Excerpts from a dataset

________________

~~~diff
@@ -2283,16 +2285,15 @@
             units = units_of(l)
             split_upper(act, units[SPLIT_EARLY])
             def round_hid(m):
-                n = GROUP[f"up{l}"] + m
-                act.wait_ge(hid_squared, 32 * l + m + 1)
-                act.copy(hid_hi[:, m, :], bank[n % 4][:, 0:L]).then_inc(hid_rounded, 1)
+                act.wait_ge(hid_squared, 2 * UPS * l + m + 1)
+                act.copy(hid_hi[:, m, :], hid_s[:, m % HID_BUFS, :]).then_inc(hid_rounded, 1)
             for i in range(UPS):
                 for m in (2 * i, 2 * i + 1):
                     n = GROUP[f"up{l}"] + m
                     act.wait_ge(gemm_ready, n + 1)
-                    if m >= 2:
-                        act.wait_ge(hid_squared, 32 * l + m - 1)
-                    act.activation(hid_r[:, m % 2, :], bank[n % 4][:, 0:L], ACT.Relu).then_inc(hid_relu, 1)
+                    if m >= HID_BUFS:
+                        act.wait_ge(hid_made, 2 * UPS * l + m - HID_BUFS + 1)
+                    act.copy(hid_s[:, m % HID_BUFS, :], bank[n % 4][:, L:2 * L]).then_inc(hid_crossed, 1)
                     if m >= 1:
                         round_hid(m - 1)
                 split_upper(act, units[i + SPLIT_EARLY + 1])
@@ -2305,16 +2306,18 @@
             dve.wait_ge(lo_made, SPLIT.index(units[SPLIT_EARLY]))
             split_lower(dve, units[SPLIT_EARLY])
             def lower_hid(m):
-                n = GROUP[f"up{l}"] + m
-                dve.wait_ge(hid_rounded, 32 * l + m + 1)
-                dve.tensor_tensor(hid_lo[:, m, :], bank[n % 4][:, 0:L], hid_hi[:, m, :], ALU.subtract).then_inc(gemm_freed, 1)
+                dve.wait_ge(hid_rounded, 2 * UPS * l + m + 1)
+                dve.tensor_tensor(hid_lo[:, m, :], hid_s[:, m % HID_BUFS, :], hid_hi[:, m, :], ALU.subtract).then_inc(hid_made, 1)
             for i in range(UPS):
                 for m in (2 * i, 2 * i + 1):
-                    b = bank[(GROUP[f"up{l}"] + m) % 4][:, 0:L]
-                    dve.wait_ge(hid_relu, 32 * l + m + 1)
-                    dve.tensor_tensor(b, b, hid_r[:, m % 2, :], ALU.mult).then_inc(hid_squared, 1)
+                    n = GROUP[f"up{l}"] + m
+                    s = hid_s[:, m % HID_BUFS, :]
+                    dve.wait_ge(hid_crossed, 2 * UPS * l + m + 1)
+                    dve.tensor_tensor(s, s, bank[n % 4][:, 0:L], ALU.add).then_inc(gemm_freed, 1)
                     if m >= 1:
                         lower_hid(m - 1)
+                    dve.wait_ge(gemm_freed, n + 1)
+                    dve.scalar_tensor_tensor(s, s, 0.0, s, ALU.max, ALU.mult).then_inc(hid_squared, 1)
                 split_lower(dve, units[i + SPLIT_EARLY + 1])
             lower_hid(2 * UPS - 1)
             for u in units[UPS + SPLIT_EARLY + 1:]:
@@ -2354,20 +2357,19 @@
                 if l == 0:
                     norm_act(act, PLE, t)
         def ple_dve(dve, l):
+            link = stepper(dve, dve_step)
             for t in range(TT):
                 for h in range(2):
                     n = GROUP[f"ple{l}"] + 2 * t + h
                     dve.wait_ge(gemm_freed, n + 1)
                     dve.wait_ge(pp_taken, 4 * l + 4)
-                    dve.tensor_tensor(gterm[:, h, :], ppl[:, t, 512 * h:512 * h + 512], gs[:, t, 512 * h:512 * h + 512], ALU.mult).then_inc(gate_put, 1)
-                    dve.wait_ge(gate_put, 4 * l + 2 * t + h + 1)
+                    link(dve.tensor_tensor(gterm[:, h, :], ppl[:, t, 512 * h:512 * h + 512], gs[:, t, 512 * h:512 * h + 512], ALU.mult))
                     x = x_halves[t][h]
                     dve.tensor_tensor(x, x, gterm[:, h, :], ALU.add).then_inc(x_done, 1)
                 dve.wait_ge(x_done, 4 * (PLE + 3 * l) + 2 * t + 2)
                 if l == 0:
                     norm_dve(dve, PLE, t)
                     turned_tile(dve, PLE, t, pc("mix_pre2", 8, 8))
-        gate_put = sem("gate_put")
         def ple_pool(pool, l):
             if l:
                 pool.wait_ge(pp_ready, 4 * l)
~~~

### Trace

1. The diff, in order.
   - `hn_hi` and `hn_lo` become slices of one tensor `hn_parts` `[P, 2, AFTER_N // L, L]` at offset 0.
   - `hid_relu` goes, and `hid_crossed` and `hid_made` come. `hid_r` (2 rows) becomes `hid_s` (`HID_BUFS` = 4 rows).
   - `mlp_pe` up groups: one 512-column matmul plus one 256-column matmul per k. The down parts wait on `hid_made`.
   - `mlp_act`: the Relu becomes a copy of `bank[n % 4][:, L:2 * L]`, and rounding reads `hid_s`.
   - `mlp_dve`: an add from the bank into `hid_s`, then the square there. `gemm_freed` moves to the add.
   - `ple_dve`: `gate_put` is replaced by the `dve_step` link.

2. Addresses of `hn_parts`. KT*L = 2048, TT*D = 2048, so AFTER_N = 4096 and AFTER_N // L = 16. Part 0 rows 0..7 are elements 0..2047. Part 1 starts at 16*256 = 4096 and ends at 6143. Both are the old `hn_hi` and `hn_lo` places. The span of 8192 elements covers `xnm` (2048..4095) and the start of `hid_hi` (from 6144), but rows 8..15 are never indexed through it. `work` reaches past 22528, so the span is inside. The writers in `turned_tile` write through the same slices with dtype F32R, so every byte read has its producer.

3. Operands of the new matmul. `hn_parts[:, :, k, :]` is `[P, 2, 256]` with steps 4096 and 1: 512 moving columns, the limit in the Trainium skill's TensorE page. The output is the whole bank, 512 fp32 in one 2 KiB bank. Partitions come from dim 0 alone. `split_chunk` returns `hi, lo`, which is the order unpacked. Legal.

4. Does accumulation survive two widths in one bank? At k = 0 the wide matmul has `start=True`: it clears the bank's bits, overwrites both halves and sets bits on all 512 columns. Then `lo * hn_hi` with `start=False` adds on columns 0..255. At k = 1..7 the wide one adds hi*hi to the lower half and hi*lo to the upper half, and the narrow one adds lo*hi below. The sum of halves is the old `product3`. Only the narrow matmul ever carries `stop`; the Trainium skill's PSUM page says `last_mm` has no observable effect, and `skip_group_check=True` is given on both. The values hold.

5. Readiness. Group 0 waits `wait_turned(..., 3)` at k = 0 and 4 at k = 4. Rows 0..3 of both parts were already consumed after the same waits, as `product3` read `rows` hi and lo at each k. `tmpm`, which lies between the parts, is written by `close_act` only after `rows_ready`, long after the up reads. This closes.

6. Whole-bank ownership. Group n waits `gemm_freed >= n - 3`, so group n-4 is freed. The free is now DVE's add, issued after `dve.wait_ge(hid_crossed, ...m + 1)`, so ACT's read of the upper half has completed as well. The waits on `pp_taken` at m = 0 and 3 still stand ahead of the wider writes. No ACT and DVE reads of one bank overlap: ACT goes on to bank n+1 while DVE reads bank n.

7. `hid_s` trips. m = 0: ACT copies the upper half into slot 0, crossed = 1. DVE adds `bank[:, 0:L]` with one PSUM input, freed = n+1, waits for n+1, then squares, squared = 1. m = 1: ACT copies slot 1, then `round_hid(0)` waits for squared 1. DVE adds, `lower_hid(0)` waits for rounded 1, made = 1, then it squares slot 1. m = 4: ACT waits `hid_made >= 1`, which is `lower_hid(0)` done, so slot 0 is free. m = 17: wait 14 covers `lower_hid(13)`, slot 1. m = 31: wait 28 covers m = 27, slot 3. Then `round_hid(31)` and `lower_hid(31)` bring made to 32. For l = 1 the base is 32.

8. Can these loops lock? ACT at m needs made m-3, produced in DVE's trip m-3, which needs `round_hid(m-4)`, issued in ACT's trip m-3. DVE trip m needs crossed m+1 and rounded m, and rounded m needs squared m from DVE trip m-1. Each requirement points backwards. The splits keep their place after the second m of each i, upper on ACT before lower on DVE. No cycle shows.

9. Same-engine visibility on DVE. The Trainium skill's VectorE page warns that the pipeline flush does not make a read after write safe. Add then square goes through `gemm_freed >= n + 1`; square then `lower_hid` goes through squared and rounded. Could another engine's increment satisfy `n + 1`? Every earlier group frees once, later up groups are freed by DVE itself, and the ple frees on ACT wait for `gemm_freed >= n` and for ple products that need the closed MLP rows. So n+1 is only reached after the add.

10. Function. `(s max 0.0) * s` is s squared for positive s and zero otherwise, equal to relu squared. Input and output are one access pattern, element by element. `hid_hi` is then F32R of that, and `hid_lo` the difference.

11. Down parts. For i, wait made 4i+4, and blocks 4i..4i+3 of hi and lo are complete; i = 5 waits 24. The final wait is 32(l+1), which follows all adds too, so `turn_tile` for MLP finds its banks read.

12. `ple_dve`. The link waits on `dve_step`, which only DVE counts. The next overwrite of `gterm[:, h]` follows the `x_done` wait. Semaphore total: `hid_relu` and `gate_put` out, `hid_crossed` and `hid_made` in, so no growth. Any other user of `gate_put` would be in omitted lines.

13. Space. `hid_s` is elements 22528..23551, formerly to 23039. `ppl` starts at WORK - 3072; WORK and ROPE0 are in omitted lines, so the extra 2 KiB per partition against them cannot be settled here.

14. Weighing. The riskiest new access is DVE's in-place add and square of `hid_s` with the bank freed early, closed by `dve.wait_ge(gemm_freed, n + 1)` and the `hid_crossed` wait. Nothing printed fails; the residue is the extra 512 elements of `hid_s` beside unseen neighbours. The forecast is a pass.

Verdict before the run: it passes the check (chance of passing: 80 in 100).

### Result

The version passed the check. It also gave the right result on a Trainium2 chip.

________________

Problem details: As the answer, set down only the lines from the data above between the one holding "up groups: one" and the one holding "2. Addresses of", inclusive, exactly as they read.

Answer:
   - `mlp_pe` up groups: one 512-column matmul plus one 256-column matmul per k. The down parts wait on `hid_made`.
   - `mlp_act`: the Relu becomes a copy of `bank[n % 4][:, L:2 * L]`, and rounding reads `hid_s`.
   - `mlp_dve`: an add from the bank into `hid_s`, then the square there. `gemm_freed` moves to the add.
   - `ple_dve`: `gate_put` is replaced by the `dve_step` link.

2. Addresses of `hn_parts`. KT*L = 2048, TT*D = 2048, so AFTER_N = 4096 and AFTER_N // L = 16. Part 0 rows 0..7 are elements 0..2047. Part 1 starts at 16*256 = 4096 and ends at 6143. Both are the old `hn_hi` and `hn_lo` places. The span of 8192 elements covers `xnm` (2048..4095) and the start of `hid_hi` (from 6144), but rows 8..15 are never indexed through it. `work` reaches past 22528, so the span is inside. The writers in `turned_tile` write through the same slices with dtype F32R, so every byte read has its producer.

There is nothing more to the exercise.